Data for processing
* * * * *
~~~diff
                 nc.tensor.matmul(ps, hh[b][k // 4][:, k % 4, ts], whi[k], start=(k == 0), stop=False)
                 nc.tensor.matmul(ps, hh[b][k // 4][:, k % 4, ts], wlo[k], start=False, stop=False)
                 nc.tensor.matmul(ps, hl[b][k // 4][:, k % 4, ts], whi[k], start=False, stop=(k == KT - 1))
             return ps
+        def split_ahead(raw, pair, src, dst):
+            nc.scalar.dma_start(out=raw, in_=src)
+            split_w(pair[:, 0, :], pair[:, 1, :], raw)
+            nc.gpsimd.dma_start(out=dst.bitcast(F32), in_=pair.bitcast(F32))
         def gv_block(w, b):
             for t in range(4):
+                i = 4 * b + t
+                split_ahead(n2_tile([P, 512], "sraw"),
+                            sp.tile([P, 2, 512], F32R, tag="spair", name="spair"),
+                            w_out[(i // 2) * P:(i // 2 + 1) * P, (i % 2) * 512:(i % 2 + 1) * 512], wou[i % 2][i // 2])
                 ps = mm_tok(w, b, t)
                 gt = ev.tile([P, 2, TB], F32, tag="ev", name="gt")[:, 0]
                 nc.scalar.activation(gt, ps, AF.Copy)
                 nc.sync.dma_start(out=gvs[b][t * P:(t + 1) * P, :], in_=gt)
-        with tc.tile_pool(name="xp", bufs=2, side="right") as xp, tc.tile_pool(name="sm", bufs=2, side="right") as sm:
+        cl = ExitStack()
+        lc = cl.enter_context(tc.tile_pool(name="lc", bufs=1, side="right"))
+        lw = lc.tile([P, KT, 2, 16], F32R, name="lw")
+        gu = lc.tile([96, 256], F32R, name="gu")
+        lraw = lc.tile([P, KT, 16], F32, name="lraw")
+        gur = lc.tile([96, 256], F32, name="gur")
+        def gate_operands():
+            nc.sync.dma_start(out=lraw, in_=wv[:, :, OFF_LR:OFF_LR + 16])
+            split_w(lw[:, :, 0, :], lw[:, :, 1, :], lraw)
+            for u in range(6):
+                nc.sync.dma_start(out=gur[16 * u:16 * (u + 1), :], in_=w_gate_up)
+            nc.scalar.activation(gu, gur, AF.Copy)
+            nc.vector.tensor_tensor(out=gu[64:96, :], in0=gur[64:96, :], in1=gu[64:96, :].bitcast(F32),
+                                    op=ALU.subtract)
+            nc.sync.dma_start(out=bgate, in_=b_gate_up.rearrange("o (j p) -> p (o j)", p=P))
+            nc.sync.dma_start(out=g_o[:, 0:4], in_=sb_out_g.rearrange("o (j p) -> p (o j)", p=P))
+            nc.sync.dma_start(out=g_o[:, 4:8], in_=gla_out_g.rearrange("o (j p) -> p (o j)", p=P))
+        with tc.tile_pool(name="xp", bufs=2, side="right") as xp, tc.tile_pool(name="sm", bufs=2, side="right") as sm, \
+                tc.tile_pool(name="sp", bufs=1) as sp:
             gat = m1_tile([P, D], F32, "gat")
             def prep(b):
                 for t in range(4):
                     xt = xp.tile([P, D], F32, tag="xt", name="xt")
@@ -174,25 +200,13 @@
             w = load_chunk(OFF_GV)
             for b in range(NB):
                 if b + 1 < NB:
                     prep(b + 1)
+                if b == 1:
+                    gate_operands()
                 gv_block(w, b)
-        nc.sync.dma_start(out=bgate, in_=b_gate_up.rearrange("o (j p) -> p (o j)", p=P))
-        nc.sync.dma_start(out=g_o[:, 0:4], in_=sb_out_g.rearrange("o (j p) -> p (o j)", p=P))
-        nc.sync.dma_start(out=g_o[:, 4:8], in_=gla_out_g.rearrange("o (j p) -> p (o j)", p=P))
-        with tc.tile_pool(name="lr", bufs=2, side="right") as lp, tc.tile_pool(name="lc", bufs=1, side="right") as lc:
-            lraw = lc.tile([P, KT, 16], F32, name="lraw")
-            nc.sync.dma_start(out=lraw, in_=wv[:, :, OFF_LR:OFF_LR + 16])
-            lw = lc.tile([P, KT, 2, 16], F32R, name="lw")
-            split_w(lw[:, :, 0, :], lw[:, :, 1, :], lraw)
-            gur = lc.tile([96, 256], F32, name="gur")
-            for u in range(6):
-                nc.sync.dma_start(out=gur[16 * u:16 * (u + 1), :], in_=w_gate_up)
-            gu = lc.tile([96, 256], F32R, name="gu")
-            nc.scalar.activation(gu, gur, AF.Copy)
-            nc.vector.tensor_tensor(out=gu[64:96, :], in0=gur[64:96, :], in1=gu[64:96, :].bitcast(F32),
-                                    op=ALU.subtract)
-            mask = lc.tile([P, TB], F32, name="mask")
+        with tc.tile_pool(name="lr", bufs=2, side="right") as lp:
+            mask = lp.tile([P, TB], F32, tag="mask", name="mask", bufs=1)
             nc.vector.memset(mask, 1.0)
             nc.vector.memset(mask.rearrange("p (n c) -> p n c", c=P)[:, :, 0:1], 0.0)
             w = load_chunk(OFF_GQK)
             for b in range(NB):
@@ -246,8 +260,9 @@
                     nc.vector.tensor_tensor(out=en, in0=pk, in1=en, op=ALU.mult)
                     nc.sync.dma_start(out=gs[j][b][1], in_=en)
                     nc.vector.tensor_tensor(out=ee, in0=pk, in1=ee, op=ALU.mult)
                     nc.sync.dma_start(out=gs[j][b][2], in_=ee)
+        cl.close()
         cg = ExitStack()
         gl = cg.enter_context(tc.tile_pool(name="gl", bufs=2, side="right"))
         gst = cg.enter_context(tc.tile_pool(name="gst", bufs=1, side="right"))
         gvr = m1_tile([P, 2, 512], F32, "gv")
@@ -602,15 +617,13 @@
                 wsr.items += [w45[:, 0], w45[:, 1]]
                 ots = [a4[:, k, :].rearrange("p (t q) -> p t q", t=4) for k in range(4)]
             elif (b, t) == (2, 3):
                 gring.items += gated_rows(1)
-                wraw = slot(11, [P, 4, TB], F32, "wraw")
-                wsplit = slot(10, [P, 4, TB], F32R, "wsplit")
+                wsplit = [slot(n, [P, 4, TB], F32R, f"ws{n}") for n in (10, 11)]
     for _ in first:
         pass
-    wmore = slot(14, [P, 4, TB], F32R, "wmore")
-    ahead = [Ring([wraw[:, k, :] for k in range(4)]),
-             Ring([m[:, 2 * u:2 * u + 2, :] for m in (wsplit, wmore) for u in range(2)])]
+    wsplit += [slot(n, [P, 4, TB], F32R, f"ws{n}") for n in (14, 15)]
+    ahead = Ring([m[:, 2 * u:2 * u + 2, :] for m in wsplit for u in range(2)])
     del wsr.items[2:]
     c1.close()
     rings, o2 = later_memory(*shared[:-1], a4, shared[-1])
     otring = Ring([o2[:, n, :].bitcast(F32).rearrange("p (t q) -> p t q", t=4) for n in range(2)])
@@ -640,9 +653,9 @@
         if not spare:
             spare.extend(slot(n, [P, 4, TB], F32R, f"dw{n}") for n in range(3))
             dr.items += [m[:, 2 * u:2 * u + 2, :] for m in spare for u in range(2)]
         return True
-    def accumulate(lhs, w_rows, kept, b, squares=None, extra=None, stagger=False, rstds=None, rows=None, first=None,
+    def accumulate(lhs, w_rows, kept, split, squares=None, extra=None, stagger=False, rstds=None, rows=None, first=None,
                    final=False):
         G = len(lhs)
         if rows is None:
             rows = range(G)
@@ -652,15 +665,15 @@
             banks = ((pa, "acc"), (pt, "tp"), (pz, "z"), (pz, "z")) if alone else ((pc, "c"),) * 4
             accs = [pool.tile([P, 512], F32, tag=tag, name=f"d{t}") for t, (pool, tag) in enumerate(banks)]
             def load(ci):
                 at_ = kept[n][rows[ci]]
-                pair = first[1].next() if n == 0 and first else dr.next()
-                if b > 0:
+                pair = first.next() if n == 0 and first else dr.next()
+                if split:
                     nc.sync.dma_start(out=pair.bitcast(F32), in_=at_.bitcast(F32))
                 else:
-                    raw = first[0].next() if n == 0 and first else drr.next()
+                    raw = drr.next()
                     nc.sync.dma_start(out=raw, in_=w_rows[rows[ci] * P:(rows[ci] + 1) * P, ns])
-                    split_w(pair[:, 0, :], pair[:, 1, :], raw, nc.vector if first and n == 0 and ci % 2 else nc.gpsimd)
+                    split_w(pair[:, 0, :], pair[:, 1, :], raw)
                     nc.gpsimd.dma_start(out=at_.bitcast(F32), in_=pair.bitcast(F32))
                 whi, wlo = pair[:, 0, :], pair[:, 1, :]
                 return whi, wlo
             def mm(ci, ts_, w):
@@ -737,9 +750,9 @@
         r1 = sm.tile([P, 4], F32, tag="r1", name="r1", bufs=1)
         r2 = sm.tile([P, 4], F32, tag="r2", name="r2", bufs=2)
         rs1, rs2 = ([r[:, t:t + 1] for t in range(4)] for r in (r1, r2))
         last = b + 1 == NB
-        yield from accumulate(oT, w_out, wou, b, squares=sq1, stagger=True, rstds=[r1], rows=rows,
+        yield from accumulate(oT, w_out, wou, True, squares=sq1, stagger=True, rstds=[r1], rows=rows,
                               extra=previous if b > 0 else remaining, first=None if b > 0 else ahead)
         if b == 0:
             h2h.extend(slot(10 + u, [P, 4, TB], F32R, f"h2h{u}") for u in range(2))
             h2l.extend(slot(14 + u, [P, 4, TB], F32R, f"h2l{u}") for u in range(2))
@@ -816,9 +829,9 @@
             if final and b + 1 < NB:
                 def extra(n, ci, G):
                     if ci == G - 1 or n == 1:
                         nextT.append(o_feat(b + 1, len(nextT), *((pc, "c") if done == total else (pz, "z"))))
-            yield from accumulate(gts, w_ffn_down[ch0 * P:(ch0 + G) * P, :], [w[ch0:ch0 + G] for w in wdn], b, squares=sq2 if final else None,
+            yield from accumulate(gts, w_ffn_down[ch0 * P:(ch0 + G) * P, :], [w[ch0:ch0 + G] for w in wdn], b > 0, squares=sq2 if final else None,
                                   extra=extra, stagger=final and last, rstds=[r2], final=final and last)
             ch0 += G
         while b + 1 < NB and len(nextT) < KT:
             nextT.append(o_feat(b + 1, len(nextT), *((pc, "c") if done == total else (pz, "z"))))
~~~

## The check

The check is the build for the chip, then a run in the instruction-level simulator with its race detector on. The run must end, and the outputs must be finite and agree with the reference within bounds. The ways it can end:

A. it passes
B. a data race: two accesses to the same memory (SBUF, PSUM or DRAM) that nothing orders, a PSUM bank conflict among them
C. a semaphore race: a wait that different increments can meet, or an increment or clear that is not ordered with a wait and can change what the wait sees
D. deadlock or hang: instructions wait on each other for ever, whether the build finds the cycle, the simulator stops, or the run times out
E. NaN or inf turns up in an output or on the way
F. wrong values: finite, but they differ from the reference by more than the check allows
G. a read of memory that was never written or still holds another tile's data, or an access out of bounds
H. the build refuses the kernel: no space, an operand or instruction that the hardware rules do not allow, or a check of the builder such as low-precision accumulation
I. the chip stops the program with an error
* * * * *
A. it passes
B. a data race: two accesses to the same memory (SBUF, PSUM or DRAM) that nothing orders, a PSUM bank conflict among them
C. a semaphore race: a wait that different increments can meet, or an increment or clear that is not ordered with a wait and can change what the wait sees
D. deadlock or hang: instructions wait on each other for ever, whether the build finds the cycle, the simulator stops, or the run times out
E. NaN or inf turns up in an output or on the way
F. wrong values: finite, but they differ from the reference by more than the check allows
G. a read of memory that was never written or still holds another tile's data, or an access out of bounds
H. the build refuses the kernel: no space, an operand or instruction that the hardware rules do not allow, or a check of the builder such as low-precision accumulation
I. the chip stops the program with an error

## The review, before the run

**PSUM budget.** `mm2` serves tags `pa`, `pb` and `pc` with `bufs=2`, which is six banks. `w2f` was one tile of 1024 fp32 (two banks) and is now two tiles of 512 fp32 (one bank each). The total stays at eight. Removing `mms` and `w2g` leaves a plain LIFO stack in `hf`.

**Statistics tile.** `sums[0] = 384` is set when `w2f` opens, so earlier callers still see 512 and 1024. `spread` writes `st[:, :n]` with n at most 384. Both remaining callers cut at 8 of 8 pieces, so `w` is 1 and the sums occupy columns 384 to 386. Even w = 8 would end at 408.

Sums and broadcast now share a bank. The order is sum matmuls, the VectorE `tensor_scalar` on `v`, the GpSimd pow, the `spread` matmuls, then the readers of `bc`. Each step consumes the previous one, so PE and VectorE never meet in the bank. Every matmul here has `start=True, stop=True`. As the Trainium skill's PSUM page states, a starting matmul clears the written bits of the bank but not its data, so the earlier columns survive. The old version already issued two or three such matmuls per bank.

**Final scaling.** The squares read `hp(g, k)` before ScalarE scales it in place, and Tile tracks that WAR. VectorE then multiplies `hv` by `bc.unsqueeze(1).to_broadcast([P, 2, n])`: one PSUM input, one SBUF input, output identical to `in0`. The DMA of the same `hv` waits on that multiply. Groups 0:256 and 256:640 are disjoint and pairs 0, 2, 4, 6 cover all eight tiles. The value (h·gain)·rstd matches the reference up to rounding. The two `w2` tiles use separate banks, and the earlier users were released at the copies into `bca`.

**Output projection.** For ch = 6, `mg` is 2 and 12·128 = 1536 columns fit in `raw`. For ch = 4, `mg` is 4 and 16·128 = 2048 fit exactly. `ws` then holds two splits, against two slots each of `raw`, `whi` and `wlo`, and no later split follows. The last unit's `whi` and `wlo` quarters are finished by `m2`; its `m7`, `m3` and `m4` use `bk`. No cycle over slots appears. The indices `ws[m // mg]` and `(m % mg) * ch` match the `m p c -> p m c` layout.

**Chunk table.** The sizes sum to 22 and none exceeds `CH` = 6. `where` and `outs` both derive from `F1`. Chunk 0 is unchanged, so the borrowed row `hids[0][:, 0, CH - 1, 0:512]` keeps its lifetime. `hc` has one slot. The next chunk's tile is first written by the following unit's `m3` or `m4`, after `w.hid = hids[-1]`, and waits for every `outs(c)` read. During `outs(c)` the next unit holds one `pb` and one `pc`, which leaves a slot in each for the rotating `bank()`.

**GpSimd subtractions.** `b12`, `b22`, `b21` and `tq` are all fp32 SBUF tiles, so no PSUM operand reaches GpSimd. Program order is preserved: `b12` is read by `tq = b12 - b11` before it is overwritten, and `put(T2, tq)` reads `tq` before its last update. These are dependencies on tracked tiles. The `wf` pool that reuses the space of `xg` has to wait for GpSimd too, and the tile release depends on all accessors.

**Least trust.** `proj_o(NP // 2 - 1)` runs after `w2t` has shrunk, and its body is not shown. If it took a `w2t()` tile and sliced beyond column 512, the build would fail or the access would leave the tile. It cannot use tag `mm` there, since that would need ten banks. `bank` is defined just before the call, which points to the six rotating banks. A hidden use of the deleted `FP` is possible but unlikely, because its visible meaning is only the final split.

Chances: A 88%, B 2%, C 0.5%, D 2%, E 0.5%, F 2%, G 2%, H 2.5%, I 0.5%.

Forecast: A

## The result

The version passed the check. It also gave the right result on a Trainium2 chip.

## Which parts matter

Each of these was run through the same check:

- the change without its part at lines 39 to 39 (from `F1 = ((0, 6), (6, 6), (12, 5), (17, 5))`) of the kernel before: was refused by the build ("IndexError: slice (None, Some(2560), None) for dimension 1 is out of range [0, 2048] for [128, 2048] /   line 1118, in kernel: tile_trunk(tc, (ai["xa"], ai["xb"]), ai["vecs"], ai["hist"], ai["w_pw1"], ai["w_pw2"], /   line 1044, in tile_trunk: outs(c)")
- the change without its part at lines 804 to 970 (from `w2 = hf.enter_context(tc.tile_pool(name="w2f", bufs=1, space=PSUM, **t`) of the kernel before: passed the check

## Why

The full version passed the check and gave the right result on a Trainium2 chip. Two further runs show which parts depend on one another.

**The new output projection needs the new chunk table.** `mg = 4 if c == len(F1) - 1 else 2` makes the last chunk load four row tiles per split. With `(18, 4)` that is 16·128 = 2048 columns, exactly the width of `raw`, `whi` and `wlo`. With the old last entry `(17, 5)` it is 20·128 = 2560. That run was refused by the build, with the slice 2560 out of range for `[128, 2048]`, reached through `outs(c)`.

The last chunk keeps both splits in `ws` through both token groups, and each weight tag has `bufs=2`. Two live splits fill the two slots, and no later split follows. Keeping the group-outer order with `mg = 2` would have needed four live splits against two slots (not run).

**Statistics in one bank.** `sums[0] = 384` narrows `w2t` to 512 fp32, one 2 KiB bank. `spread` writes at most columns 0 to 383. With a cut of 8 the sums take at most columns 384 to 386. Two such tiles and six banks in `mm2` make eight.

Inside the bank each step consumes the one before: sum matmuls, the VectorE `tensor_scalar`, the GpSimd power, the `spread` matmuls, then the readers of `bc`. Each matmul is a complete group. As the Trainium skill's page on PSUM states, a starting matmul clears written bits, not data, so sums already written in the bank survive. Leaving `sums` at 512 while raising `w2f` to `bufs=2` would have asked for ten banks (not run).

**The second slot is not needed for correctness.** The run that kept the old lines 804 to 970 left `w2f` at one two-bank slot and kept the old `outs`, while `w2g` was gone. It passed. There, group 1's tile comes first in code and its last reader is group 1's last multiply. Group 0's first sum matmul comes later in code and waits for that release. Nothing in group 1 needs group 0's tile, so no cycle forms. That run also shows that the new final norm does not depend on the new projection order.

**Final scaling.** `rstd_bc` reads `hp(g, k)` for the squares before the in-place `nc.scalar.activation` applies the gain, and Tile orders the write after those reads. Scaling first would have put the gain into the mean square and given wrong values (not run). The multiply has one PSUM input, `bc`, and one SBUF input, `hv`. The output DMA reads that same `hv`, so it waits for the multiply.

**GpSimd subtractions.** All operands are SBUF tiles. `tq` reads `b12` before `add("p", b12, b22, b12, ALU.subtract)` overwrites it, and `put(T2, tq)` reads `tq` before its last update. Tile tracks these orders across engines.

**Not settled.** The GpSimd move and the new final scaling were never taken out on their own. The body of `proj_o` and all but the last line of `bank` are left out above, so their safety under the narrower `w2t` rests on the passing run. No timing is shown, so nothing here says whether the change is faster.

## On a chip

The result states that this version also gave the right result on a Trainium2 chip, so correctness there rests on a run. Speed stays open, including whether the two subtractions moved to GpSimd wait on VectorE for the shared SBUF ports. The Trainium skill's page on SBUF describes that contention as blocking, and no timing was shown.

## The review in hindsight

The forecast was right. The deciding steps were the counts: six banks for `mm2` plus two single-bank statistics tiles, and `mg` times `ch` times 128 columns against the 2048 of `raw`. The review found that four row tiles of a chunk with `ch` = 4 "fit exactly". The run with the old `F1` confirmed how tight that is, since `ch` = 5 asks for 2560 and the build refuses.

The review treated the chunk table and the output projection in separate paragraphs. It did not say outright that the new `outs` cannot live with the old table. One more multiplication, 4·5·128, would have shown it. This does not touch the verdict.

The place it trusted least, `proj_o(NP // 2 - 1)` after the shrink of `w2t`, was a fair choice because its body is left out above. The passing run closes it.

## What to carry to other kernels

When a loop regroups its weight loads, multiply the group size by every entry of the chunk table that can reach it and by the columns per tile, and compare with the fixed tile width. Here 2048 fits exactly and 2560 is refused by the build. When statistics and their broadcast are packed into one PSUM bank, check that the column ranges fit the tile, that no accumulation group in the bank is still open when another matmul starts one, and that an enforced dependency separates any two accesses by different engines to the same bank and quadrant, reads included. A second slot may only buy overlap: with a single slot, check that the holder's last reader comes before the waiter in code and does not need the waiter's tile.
* * * * *
Aim of the exercise
Go through the material above and output exactly the lines from the one containing "Inside the bank" through the one containing "## On a chip".

Your solution
Inside the bank each step consumes the one before: sum matmuls, the VectorE `tensor_scalar`, the GpSimd power, the `spread` matmuls, then the readers of `bc`. Each matmul is a complete group. As the Trainium skill's page on PSUM states, a starting matmul clears written bits, not data, so sums already written in the bank survive. Leaving `sums` at 512 while raising `w2f` to `bufs=2` would have asked for ten banks (not run).

**The second slot is not needed for correctness.** The run that kept the old lines 804 to 970 left `w2f` at one two-bank slot and kept the old `outs`, while `w2g` was gone. It passed. There, group 1's tile comes first in code and its last reader is group 1's last multiply. Group 0's first sum matmul comes later in code and waits for that release. Nothing in group 1 needs group 0's tile, so no cycle forms. That run also shows that the new final norm does not depend on the new projection order.

**Final scaling.** `rstd_bc` reads `hp(g, k)` for the squares before the in-place `nc.scalar.activation` applies the gain, and Tile orders the write after those reads. Scaling first would have put the gain into the mean square and given wrong values (not run). The multiply has one PSUM input, `bc`, and one SBUF input, `hv`. The output DMA reads that same `hv`, so it waits for the multiply.

**GpSimd subtractions.** All operands are SBUF tiles. `tq` reads `b12` before `add("p", b12, b22, b12, ALU.subtract)` overwrites it, and `put(T2, tq)` reads `tq` before its last update. Tile tracks these orders across engines.

**Not settled.** The GpSimd move and the new final scaling were never taken out on their own. The body of `proj_o` and all but the last line of `bank` are left out above, so their safety under the narrower `w2t` rests on the passing run. No timing is shown, so nothing here says whether the change is faster.

## On a chip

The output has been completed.